◆ **Problem to solve**
Write out the stretch of lines below that begins at the line with "4. Output projection" and ends at the line with "sets their bits.", including both, exactly as given and nothing more.

◆ **Source information**
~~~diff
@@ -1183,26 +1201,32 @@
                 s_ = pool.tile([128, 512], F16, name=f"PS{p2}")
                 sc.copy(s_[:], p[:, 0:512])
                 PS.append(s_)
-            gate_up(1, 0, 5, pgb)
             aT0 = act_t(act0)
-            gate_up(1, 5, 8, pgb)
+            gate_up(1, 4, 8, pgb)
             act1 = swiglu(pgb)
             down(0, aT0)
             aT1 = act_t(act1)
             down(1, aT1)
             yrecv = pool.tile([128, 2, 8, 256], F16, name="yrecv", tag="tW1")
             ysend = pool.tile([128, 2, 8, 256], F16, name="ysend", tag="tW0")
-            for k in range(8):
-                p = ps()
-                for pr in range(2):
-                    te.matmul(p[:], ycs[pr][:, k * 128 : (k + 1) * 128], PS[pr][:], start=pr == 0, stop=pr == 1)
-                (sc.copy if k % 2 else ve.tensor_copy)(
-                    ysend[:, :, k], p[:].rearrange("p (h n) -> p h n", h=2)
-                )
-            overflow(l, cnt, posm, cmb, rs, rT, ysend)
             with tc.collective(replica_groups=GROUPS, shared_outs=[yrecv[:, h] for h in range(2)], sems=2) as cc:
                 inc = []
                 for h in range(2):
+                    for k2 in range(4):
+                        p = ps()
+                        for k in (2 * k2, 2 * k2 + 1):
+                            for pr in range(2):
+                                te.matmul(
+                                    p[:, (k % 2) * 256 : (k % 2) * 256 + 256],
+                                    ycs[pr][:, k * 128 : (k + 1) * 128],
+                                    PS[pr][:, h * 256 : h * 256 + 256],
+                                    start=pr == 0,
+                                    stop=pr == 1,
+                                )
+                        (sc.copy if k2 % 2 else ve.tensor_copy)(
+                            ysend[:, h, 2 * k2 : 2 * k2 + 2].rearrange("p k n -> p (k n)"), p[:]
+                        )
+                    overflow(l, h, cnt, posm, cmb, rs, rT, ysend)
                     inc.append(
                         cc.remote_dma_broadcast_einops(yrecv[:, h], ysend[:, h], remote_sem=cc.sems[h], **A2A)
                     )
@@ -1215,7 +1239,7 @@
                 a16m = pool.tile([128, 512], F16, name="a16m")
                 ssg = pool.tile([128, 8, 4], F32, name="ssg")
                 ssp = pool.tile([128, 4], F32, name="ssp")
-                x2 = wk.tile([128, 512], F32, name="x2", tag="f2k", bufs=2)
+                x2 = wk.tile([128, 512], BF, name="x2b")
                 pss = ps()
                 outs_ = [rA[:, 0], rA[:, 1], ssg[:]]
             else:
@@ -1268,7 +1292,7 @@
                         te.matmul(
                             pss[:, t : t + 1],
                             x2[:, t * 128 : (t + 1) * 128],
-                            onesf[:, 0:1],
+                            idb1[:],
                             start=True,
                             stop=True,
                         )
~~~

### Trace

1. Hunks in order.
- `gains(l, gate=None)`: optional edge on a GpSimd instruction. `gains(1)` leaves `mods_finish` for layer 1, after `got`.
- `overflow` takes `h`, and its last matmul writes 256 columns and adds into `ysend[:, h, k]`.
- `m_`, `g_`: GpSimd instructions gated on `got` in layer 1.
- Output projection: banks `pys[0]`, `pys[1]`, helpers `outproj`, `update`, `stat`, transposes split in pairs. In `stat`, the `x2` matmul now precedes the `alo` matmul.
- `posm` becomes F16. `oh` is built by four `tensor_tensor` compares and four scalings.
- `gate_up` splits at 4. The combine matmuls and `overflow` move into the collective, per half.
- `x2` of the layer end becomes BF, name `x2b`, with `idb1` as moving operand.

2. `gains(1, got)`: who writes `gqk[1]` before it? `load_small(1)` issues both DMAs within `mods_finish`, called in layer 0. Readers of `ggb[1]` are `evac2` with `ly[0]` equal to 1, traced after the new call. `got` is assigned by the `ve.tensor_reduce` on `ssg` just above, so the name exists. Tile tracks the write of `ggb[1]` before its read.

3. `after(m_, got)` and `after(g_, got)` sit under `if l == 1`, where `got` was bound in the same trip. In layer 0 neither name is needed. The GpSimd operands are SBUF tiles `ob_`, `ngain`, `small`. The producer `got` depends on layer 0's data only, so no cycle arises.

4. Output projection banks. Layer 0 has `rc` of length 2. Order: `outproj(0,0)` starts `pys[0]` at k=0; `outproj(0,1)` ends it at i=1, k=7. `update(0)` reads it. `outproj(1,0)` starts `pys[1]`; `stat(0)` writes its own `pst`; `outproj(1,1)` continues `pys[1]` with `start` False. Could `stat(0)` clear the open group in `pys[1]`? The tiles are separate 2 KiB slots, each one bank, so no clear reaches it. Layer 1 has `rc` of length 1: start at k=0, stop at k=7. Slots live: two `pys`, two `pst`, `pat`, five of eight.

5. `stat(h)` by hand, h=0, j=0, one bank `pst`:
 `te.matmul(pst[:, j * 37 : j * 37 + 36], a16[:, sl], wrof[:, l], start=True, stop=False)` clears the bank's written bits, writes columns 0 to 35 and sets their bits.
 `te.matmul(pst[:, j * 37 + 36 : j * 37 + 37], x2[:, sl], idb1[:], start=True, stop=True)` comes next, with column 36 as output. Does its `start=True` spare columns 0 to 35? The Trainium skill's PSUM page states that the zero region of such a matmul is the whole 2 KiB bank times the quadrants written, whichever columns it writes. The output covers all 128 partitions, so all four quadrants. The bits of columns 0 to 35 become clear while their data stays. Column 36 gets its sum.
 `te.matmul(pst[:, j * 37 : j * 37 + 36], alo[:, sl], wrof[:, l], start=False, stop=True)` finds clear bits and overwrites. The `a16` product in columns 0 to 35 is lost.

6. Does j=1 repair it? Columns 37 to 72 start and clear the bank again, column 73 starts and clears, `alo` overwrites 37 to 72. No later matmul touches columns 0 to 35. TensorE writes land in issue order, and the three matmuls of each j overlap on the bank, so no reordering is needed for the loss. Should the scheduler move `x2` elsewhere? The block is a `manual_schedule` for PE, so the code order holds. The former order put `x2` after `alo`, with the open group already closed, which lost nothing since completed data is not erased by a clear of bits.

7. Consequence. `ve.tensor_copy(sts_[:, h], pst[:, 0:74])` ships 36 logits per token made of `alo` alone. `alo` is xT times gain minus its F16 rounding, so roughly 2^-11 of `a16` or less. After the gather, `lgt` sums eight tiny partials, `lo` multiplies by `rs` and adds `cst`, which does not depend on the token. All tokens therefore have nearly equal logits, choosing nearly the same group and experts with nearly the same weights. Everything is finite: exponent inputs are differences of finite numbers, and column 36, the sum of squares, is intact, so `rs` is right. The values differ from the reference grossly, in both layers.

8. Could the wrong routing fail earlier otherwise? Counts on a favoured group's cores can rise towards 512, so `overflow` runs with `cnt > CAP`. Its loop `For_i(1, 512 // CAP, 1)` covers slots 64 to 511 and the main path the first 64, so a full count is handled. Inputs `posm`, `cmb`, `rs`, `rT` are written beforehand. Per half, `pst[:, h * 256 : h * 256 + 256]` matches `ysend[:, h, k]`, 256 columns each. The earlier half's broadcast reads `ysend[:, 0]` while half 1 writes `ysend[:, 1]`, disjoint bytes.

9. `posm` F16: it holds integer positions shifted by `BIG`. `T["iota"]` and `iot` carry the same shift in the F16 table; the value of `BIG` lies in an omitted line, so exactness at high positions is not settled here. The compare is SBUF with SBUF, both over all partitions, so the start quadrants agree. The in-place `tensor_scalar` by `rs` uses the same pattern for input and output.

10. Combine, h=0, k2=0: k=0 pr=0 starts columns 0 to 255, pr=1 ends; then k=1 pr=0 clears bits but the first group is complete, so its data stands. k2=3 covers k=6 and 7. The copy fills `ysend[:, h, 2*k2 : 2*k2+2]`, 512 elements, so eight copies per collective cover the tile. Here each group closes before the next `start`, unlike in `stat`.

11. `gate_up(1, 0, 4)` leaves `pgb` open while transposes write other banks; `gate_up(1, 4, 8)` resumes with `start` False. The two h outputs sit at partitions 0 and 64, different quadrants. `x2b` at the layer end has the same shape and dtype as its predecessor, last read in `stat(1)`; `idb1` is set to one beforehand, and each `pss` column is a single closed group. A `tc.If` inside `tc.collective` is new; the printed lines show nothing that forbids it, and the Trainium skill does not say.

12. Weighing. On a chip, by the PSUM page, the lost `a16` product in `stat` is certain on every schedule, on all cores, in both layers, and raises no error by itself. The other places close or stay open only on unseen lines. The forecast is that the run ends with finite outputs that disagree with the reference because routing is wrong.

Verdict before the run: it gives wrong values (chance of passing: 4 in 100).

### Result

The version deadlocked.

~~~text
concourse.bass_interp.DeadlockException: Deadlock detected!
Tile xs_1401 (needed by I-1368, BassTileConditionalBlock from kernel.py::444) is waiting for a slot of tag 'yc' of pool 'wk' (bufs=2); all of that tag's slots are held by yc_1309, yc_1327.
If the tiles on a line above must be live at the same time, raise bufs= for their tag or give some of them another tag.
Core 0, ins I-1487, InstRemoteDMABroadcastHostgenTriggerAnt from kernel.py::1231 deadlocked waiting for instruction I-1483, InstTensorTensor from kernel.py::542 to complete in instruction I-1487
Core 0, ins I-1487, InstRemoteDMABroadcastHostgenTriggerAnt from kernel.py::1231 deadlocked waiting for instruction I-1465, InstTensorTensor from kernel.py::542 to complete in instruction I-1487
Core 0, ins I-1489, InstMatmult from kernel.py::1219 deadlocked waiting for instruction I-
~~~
==
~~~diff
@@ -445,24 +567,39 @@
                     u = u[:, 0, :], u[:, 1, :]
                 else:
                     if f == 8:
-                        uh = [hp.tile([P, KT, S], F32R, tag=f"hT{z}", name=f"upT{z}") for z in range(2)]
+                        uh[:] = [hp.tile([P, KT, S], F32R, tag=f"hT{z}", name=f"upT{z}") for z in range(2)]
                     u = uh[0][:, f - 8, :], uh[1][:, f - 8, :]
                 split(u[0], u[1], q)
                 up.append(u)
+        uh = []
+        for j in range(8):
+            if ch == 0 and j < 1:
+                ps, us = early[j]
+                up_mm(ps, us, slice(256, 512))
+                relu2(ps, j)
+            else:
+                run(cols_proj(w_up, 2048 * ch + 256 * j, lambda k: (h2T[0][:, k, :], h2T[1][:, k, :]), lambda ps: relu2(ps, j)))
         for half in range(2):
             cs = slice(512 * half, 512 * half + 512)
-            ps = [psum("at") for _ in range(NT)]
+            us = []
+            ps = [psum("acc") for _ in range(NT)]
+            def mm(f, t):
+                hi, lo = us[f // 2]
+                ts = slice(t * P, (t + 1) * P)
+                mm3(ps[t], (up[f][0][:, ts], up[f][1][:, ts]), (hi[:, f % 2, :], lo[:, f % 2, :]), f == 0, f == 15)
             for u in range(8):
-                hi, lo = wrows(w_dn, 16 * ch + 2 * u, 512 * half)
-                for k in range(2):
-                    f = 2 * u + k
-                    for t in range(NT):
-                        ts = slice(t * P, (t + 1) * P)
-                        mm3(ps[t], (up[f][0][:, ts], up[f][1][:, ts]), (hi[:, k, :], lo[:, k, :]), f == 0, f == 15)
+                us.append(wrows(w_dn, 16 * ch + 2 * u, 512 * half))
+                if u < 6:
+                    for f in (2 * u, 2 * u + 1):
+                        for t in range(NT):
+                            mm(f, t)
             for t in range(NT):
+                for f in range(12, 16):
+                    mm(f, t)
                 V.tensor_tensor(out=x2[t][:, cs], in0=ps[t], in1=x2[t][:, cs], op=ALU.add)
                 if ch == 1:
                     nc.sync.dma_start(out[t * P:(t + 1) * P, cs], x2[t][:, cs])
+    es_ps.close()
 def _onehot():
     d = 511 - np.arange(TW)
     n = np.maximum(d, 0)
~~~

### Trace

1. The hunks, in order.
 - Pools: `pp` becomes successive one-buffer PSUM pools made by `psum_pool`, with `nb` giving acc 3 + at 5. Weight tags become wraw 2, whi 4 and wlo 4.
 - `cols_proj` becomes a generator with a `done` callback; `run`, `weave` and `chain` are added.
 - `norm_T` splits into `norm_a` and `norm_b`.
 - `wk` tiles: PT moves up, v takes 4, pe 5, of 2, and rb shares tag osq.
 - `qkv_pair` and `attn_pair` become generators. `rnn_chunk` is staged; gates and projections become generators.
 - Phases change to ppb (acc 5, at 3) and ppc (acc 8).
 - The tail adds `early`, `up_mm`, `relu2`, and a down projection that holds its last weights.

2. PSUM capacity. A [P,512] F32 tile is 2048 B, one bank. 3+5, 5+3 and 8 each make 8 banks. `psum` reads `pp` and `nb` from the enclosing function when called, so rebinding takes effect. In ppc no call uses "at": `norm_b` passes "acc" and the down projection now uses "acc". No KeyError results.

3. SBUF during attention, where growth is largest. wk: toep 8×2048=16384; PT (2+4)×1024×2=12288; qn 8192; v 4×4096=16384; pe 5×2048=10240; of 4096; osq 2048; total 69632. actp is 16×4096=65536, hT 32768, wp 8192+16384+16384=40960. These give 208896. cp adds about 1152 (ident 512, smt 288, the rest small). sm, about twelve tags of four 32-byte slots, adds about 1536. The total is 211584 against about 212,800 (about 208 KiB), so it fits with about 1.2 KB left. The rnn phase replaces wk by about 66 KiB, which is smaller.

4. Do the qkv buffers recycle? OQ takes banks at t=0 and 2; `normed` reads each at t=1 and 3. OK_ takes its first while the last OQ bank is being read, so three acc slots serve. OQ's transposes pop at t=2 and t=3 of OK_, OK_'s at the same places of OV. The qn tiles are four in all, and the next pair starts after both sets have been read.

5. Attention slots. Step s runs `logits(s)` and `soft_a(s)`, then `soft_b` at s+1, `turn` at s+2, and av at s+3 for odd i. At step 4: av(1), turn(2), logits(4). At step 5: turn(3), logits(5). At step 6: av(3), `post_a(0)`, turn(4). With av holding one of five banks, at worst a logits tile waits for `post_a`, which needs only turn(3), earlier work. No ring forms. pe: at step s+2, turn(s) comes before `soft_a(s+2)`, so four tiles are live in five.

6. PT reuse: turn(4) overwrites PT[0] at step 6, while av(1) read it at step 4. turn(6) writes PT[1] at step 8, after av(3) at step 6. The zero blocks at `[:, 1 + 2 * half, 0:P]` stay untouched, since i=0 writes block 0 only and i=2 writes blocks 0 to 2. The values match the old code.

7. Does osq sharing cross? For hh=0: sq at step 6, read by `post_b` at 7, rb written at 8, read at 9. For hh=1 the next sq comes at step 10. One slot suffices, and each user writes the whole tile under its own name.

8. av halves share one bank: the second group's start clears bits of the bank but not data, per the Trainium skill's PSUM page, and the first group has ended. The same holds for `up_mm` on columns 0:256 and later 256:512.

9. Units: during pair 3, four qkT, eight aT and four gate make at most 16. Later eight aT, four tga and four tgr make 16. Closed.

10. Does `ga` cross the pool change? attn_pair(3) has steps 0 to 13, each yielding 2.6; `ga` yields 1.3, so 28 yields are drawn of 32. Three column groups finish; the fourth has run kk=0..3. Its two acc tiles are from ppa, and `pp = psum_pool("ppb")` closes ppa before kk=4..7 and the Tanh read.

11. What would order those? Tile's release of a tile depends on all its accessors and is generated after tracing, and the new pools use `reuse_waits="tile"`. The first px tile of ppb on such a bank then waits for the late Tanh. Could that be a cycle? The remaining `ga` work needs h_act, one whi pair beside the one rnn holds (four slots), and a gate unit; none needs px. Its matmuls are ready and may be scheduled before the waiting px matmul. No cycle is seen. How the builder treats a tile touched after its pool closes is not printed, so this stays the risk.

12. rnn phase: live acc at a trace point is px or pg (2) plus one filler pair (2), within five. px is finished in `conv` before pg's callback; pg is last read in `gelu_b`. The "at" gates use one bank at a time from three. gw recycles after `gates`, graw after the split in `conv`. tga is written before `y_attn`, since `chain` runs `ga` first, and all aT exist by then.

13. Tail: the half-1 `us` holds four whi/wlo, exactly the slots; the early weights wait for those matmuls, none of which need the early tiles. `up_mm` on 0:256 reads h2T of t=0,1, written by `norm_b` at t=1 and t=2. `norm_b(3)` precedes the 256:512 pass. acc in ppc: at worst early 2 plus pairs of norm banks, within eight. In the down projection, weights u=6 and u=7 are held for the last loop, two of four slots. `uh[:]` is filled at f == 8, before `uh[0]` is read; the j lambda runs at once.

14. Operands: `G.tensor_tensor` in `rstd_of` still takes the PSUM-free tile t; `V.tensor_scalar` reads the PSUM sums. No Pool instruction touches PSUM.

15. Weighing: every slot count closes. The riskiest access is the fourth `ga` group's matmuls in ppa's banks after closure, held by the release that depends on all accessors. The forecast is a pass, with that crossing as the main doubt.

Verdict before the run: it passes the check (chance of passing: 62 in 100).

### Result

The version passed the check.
* * *
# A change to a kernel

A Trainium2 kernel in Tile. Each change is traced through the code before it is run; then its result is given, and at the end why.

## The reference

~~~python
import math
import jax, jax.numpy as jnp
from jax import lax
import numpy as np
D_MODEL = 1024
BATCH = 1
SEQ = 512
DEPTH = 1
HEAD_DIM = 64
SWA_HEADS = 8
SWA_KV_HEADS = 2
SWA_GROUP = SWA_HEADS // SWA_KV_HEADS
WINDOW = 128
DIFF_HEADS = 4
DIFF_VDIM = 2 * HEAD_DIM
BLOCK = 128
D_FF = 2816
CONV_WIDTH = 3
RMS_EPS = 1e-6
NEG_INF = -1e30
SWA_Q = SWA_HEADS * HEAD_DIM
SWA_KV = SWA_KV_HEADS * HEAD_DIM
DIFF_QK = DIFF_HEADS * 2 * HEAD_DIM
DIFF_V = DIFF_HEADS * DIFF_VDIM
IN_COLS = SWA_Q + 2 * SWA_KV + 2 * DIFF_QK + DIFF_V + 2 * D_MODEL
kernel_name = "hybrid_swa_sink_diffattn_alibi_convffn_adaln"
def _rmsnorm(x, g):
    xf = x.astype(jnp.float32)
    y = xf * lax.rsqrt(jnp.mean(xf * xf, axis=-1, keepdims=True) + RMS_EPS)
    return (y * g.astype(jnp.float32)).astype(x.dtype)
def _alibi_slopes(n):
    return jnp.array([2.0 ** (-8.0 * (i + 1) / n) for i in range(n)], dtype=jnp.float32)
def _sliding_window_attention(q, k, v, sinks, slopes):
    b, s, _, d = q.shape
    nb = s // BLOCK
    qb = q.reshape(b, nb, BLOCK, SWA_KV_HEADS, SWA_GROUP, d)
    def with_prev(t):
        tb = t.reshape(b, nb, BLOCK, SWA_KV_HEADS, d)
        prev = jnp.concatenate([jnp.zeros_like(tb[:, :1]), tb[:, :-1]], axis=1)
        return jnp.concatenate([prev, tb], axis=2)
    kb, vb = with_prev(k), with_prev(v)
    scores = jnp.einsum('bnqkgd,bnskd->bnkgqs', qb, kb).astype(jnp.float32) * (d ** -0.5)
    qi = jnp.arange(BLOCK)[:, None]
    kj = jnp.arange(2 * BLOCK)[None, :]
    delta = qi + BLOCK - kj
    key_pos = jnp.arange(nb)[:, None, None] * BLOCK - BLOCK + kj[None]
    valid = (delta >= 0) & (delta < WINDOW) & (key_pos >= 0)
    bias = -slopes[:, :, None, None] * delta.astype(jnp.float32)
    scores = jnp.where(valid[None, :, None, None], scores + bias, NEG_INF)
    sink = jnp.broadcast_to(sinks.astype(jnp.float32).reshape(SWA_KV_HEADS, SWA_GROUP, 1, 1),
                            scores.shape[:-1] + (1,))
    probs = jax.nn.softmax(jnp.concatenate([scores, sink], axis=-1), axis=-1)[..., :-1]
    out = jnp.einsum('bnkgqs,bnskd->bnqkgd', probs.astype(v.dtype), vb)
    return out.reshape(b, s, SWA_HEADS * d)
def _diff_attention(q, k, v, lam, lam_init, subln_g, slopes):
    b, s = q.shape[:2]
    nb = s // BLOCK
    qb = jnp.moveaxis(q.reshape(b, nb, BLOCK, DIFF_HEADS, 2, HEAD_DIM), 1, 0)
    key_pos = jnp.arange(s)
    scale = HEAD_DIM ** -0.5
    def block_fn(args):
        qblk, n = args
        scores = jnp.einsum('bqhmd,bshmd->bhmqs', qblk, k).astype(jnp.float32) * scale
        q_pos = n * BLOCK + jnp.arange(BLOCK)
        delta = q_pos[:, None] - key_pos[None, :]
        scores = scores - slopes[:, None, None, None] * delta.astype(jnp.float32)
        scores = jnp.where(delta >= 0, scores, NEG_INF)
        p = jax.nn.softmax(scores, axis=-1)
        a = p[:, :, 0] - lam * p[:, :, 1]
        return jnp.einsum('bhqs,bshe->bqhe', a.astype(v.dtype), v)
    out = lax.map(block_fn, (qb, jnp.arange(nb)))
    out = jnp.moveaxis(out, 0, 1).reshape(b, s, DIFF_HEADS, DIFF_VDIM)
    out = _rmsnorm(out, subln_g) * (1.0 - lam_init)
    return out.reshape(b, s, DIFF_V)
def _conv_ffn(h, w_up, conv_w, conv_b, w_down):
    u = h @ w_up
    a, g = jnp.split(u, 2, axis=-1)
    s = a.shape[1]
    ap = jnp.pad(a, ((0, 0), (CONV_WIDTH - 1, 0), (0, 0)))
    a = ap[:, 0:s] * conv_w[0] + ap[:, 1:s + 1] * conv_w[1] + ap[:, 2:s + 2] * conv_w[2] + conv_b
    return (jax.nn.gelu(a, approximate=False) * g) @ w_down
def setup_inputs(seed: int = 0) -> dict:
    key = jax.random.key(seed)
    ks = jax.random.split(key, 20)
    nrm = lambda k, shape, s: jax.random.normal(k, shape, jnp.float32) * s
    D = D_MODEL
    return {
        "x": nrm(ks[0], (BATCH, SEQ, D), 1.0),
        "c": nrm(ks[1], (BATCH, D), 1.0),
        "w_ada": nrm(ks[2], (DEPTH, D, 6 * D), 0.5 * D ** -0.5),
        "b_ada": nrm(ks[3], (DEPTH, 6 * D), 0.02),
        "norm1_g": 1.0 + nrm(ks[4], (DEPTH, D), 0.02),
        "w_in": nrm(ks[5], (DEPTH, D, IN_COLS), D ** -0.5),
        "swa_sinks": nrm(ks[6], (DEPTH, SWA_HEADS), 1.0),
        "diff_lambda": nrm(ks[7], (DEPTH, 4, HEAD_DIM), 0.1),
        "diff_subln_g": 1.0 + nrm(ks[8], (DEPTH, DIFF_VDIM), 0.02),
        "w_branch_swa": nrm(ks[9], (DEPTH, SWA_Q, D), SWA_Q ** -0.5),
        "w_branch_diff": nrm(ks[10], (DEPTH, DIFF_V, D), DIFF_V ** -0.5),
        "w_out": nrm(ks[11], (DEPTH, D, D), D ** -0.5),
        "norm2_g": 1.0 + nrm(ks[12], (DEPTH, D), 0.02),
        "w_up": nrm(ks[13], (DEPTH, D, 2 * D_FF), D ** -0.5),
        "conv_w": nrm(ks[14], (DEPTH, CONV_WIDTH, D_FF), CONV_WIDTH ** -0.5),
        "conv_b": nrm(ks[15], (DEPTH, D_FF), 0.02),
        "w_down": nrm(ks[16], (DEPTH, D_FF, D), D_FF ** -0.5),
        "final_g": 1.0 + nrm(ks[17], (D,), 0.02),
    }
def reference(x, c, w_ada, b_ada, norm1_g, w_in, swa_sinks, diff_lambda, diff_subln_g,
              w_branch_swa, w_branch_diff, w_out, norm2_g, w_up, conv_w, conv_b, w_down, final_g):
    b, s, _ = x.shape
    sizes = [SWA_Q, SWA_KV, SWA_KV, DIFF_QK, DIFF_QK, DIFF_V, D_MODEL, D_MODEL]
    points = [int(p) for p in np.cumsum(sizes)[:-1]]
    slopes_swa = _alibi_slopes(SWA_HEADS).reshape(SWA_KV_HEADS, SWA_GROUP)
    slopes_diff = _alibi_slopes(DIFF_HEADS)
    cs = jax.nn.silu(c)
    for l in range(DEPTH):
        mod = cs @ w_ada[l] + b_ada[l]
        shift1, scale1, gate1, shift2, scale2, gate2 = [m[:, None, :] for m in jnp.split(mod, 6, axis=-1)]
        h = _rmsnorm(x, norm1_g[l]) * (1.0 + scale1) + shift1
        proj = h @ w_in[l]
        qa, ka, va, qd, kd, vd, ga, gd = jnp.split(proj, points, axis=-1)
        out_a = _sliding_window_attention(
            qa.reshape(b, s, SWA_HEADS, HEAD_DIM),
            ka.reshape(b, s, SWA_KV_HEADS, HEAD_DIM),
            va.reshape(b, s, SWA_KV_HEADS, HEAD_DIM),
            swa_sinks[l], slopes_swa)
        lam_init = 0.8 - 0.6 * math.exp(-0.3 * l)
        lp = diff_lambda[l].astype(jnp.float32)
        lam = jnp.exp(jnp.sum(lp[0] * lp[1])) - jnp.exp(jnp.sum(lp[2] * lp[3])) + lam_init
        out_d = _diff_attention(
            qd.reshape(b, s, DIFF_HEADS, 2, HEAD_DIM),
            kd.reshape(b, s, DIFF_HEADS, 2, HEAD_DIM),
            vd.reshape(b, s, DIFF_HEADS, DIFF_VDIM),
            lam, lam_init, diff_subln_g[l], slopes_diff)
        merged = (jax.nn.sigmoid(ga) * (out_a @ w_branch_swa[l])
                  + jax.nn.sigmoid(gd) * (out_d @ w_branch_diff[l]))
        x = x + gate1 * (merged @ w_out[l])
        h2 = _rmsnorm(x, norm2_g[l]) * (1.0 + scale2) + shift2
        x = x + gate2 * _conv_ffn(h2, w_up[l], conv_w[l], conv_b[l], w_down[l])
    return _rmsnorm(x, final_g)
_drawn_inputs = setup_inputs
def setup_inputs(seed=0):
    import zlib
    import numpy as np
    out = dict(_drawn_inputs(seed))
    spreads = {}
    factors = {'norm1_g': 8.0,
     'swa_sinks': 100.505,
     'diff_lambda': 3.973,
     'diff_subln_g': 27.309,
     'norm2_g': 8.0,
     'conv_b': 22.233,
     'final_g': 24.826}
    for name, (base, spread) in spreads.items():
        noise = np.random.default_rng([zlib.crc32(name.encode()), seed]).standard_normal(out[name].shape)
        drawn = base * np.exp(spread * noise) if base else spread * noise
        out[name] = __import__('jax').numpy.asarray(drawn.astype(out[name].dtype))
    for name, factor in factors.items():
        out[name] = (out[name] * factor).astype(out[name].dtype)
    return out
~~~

◆ **Exercise answer**
4. Output projection banks. Layer 0 has `rc` of length 2. Order: `outproj(0,0)` starts `pys[0]` at k=0; `outproj(0,1)` ends it at i=1, k=7. `update(0)` reads it. `outproj(1,0)` starts `pys[1]`; `stat(0)` writes its own `pst`; `outproj(1,1)` continues `pys[1]` with `start` False. Could `stat(0)` clear the open group in `pys[1]`? The tiles are separate 2 KiB slots, each one bank, so no clear reaches it. Layer 1 has `rc` of length 1: start at k=0, stop at k=7. Slots live: two `pys`, two `pst`, `pat`, five of eight.

5. `stat(h)` by hand, h=0, j=0, one bank `pst`:
 `te.matmul(pst[:, j * 37 : j * 37 + 36], a16[:, sl], wrof[:, l], start=True, stop=False)` clears the bank's written bits, writes columns 0 to 35 and sets their bits.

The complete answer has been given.